(TASK REQUIREMENTS)
The answer is a single number: the count of lines below in which the word "tail" appears.
══ EXERCISE INPUT ══
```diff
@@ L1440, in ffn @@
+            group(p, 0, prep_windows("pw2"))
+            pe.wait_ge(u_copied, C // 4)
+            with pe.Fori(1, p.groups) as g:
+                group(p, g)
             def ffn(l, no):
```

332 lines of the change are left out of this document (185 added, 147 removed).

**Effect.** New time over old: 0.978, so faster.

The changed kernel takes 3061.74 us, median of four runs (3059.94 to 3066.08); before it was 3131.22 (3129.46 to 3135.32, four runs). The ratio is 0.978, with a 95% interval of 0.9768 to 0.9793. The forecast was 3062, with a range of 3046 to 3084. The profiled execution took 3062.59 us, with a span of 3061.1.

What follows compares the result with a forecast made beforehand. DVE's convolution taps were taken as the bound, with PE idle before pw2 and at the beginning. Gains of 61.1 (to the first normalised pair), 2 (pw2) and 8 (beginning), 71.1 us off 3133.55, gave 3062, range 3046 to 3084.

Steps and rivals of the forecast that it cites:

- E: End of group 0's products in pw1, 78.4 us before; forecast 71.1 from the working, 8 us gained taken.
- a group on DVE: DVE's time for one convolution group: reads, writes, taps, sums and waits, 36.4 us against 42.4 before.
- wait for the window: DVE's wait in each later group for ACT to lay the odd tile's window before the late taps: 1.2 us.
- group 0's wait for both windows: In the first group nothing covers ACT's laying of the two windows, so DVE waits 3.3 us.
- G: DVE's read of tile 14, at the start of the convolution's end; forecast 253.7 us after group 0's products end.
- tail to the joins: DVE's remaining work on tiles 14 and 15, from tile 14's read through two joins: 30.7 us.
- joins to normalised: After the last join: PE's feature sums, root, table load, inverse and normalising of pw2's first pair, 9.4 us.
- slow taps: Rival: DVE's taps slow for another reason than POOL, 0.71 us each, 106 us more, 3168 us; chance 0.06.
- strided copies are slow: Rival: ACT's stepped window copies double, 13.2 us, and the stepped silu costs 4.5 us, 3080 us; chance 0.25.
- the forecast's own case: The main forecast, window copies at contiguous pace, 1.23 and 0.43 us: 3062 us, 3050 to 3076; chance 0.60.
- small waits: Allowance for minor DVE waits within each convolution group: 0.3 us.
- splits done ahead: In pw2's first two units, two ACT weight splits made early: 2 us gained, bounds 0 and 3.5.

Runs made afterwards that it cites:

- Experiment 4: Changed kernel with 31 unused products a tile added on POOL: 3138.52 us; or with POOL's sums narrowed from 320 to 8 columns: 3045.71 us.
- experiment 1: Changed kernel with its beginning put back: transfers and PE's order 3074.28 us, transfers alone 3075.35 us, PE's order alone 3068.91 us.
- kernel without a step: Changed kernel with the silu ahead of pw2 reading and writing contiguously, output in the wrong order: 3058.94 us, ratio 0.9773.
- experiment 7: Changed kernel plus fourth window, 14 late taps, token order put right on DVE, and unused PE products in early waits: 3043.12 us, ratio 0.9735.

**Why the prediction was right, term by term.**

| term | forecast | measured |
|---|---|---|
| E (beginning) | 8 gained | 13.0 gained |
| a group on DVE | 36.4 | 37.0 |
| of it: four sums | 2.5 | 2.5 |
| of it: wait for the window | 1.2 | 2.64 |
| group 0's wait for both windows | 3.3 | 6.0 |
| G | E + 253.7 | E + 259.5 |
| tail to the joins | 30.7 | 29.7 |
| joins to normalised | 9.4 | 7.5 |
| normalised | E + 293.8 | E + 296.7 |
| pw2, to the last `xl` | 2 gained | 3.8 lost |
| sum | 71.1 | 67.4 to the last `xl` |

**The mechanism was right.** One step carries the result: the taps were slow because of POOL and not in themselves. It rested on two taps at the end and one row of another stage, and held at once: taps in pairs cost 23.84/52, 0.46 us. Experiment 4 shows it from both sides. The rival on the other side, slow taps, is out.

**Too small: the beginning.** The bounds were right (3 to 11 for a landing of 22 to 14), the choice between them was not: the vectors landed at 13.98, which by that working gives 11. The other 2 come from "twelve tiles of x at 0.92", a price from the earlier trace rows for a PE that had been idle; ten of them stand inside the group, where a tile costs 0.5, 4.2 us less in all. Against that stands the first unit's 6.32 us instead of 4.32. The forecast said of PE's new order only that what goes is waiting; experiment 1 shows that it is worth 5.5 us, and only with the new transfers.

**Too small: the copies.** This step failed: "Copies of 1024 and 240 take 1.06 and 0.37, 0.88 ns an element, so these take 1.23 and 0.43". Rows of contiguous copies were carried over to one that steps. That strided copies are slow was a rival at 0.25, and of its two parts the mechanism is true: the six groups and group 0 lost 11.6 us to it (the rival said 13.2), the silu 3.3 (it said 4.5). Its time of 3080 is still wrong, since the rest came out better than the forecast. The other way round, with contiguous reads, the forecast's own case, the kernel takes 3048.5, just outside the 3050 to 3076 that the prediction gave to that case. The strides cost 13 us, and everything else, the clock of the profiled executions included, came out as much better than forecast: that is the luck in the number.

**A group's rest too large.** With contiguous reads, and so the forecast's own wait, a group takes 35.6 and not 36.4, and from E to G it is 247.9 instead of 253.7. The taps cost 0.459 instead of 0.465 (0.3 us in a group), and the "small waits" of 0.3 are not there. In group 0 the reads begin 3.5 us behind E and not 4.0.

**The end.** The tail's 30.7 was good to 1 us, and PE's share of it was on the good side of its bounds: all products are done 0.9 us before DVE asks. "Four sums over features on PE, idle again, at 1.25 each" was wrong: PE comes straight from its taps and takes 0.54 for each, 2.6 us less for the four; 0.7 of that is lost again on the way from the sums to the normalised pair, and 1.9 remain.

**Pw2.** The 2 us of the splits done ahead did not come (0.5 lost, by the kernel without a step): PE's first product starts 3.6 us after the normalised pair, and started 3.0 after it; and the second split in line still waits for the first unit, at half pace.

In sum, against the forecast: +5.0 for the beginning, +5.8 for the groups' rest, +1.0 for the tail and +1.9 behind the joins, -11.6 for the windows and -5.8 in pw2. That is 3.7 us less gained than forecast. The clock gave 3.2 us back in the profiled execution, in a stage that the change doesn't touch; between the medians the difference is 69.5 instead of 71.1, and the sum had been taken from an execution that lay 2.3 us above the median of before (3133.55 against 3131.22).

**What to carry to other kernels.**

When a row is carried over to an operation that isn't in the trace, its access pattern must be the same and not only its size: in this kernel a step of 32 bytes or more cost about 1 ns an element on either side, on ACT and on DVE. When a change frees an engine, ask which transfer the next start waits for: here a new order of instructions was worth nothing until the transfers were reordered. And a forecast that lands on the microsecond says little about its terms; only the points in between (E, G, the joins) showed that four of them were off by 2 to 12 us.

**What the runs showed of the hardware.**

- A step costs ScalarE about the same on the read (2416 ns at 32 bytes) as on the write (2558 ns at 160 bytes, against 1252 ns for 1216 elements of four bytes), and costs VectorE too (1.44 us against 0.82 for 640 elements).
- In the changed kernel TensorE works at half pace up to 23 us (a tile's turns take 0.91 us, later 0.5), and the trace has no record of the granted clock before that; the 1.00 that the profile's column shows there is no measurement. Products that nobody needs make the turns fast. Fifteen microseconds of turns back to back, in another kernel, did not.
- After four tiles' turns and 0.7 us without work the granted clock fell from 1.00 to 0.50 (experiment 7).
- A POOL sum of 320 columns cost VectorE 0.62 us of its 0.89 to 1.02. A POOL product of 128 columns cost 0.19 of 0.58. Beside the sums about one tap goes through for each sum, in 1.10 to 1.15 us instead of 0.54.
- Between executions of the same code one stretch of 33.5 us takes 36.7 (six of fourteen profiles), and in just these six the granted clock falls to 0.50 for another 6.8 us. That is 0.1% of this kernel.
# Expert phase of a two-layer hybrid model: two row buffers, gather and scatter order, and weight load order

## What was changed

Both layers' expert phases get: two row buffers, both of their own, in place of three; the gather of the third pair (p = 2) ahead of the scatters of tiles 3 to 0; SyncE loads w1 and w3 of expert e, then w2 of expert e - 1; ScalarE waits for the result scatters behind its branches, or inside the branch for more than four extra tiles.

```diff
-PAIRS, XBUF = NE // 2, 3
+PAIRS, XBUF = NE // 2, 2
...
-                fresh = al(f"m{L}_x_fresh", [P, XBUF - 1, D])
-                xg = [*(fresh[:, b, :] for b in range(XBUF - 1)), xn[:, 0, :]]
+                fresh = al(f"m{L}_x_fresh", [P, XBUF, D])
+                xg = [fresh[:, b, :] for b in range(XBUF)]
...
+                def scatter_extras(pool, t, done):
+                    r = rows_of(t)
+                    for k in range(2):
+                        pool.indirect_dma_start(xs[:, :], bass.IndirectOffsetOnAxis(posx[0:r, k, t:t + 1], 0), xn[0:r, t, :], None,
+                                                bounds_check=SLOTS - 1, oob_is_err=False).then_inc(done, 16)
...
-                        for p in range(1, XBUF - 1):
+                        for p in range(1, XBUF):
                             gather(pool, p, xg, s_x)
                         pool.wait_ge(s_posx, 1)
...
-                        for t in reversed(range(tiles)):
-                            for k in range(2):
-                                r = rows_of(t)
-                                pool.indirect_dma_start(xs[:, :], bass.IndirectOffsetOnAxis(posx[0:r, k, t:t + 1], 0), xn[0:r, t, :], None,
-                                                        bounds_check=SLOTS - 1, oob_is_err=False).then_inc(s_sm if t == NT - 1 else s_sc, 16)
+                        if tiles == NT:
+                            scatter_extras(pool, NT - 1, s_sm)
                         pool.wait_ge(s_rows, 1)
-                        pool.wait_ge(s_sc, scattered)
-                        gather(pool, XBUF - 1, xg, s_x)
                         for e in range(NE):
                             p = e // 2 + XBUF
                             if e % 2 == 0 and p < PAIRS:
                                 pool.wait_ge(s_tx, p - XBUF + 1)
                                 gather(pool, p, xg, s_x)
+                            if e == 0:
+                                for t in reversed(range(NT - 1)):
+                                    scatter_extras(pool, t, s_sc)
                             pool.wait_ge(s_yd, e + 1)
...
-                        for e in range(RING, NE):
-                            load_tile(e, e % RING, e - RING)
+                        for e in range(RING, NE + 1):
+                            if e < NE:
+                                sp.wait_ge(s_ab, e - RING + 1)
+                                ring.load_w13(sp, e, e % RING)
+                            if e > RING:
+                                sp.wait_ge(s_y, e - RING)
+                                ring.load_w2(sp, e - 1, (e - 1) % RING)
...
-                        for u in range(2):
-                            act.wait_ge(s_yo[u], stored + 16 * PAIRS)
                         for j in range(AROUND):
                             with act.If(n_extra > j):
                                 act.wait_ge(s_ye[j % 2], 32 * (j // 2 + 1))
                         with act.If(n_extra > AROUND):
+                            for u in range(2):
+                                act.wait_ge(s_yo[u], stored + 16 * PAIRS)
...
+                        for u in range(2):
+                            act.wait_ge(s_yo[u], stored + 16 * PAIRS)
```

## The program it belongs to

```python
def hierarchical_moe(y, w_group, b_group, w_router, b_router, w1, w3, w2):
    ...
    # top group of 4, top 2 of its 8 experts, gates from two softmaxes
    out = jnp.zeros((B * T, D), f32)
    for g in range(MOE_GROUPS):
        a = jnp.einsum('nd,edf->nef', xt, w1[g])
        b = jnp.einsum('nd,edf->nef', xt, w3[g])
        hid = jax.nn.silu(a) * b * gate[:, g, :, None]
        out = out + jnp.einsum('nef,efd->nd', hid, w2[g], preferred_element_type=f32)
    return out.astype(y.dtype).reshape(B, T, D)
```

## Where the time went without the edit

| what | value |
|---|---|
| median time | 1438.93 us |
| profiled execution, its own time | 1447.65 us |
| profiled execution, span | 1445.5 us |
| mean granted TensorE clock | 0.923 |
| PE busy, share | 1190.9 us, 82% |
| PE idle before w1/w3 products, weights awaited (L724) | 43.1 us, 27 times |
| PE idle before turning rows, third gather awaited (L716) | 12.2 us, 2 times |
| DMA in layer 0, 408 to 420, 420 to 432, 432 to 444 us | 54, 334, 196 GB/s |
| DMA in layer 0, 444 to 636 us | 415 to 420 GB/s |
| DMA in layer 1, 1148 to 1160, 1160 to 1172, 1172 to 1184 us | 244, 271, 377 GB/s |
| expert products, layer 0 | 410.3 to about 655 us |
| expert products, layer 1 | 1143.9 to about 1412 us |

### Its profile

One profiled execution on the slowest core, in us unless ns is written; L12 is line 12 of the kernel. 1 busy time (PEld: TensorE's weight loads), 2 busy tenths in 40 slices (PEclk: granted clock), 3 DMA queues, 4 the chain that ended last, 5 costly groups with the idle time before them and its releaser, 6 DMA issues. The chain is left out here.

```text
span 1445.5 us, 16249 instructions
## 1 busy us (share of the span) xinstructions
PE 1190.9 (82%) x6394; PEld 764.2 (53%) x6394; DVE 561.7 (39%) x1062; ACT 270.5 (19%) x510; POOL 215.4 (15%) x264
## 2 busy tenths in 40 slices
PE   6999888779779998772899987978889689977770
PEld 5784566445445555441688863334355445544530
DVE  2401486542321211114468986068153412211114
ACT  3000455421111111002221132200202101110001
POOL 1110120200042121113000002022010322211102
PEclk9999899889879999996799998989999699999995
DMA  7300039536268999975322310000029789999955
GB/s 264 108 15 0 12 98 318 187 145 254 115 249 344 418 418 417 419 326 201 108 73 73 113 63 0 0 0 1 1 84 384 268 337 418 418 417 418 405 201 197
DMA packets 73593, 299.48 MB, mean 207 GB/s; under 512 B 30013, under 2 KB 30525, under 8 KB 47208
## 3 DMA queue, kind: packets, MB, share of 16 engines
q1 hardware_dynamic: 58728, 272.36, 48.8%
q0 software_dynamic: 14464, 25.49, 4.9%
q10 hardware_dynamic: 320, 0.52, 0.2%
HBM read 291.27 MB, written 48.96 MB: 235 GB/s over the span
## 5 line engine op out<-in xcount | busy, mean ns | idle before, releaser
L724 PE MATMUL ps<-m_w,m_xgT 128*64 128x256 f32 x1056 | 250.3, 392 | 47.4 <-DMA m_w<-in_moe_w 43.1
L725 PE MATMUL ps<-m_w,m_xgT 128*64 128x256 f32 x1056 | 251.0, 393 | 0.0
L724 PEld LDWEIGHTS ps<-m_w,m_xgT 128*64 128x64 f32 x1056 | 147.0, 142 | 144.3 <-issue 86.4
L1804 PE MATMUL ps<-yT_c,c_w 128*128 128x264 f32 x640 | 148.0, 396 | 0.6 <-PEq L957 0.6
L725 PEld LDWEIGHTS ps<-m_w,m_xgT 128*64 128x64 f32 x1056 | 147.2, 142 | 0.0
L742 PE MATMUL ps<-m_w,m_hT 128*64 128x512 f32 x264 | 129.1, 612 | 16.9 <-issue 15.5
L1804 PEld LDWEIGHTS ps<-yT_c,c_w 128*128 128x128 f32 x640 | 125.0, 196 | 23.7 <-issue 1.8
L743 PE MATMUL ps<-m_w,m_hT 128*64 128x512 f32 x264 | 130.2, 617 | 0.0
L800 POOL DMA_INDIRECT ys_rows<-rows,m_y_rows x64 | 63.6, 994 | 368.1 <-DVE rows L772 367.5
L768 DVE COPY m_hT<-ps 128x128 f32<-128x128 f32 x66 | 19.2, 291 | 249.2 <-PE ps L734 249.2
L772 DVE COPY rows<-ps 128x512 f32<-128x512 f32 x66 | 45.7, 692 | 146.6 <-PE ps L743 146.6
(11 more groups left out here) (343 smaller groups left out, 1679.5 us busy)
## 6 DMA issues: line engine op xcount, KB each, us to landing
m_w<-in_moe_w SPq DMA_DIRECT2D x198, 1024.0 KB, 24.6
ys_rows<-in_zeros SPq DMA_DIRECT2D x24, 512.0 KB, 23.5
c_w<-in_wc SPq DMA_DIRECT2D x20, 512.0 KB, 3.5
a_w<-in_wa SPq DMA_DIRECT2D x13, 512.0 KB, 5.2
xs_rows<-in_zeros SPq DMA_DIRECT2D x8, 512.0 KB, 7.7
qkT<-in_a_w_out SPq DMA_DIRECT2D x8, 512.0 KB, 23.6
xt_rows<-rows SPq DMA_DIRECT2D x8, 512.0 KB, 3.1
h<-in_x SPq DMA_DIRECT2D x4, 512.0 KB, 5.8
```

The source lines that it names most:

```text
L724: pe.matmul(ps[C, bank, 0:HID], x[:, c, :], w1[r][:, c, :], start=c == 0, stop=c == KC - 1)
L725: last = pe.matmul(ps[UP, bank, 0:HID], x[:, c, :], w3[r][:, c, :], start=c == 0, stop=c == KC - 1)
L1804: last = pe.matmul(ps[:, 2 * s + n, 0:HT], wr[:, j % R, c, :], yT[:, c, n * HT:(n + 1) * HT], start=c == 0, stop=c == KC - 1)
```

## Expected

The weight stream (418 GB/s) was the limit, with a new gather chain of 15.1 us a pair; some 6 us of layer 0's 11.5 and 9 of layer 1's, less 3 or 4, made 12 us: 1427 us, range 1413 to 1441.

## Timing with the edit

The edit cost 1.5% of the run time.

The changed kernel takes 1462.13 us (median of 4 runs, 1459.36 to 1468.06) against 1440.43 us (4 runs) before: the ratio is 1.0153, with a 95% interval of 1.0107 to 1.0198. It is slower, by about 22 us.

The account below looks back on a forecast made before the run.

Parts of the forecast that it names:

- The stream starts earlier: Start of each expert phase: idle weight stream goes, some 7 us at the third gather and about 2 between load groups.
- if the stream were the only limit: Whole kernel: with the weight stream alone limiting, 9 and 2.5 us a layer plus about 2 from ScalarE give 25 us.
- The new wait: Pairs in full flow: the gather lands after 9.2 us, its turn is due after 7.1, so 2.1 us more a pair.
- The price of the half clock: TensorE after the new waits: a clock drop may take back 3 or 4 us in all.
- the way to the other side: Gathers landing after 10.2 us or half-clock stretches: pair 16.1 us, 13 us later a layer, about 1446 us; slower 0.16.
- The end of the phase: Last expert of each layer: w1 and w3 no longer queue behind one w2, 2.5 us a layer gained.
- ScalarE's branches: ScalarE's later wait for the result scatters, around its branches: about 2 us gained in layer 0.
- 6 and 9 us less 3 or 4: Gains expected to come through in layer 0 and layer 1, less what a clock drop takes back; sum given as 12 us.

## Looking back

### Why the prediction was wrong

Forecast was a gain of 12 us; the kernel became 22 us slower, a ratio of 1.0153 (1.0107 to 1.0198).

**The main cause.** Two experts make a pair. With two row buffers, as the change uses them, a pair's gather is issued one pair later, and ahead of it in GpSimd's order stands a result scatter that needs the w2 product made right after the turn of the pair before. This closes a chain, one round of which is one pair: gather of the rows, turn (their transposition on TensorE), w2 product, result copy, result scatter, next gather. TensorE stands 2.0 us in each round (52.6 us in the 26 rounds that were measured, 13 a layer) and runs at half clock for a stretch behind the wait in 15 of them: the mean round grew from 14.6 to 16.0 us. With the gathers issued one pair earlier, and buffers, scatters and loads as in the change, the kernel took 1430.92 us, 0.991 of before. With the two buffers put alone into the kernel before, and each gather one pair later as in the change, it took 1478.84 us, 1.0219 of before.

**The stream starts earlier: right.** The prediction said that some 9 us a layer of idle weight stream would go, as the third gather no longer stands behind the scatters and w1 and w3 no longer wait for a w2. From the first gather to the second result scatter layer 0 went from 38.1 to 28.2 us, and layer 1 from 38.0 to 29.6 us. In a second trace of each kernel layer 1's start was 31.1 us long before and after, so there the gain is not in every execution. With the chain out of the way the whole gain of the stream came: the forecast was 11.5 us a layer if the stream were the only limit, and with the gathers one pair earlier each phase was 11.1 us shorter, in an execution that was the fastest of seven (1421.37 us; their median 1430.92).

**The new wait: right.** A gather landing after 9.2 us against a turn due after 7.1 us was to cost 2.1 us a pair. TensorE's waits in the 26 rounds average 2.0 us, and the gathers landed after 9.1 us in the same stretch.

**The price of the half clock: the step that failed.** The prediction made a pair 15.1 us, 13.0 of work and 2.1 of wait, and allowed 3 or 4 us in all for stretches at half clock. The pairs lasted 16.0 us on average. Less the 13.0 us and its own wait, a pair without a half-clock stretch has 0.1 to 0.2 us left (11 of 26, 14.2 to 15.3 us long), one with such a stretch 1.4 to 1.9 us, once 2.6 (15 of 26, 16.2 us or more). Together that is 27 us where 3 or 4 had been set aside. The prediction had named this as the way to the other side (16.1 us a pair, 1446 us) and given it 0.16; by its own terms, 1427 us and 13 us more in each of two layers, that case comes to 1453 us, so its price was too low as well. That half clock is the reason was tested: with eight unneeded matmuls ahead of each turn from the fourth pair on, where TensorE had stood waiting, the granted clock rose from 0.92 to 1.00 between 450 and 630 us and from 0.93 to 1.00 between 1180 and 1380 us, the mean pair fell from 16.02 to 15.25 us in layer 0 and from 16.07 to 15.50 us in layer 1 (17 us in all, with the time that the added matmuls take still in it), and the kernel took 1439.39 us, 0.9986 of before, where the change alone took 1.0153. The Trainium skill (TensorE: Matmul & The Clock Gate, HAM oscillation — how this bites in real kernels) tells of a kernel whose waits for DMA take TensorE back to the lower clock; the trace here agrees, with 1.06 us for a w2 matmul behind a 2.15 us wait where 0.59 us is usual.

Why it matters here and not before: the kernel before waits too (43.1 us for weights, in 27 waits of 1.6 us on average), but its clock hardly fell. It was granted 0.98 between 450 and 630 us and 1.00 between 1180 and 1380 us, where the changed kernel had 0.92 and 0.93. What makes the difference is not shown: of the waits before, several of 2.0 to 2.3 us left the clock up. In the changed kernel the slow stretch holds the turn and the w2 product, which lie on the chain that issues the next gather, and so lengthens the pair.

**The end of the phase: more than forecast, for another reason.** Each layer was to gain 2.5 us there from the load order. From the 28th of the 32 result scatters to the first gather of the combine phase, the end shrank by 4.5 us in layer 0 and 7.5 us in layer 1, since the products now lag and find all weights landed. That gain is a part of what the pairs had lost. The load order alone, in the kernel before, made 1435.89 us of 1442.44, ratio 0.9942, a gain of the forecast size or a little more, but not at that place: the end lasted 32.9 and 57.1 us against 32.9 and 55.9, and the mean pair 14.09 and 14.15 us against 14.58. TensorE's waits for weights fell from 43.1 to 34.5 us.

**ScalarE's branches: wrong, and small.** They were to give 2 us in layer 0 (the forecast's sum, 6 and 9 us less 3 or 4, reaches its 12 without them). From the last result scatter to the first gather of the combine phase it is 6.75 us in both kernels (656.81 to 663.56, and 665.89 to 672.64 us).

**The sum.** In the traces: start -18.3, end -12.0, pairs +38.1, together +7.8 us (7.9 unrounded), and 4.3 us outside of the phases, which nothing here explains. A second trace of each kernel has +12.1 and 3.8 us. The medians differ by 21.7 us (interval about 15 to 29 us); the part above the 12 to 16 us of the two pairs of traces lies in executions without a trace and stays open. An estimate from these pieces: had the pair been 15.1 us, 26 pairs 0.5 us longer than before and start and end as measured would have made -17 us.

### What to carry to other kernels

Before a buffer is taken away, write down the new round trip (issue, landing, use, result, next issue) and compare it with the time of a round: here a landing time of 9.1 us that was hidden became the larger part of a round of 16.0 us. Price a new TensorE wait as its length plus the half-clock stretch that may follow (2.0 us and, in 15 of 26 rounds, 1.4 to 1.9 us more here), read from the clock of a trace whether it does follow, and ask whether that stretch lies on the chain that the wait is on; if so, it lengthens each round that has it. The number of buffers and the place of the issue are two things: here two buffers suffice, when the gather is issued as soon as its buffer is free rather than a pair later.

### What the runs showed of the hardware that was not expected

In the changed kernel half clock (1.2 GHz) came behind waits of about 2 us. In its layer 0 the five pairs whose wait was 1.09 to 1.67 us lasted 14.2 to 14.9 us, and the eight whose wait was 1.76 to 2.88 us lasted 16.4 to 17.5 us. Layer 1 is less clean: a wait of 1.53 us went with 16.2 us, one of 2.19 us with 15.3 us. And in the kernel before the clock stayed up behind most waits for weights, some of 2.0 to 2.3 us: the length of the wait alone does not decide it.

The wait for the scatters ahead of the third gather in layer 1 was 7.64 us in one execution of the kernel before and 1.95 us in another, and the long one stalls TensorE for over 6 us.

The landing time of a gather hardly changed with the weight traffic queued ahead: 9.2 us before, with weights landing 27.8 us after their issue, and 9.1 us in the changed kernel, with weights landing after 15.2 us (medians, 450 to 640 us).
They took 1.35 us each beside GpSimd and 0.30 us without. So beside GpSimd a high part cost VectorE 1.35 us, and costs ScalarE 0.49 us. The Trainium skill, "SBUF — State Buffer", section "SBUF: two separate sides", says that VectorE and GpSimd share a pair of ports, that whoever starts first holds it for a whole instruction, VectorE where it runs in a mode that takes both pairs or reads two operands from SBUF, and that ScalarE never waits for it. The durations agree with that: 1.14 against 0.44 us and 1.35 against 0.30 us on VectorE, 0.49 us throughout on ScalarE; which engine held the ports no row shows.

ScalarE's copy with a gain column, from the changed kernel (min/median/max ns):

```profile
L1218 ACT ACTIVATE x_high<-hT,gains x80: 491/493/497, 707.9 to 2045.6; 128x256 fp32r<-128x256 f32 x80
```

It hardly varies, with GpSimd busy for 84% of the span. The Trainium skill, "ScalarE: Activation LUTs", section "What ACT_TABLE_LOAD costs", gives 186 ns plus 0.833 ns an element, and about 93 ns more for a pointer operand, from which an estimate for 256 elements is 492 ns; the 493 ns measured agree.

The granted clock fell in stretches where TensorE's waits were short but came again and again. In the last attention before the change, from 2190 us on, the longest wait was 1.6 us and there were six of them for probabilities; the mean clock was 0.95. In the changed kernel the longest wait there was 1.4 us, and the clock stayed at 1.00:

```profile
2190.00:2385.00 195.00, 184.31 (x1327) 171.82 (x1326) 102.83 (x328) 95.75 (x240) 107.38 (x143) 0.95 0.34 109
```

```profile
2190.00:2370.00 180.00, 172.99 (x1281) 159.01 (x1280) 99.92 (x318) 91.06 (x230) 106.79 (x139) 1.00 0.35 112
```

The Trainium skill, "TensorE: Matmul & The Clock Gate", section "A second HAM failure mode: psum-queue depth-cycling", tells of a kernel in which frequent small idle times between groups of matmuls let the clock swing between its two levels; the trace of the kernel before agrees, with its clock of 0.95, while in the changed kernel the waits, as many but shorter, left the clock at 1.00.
═══
(ANSWER SPACE)
4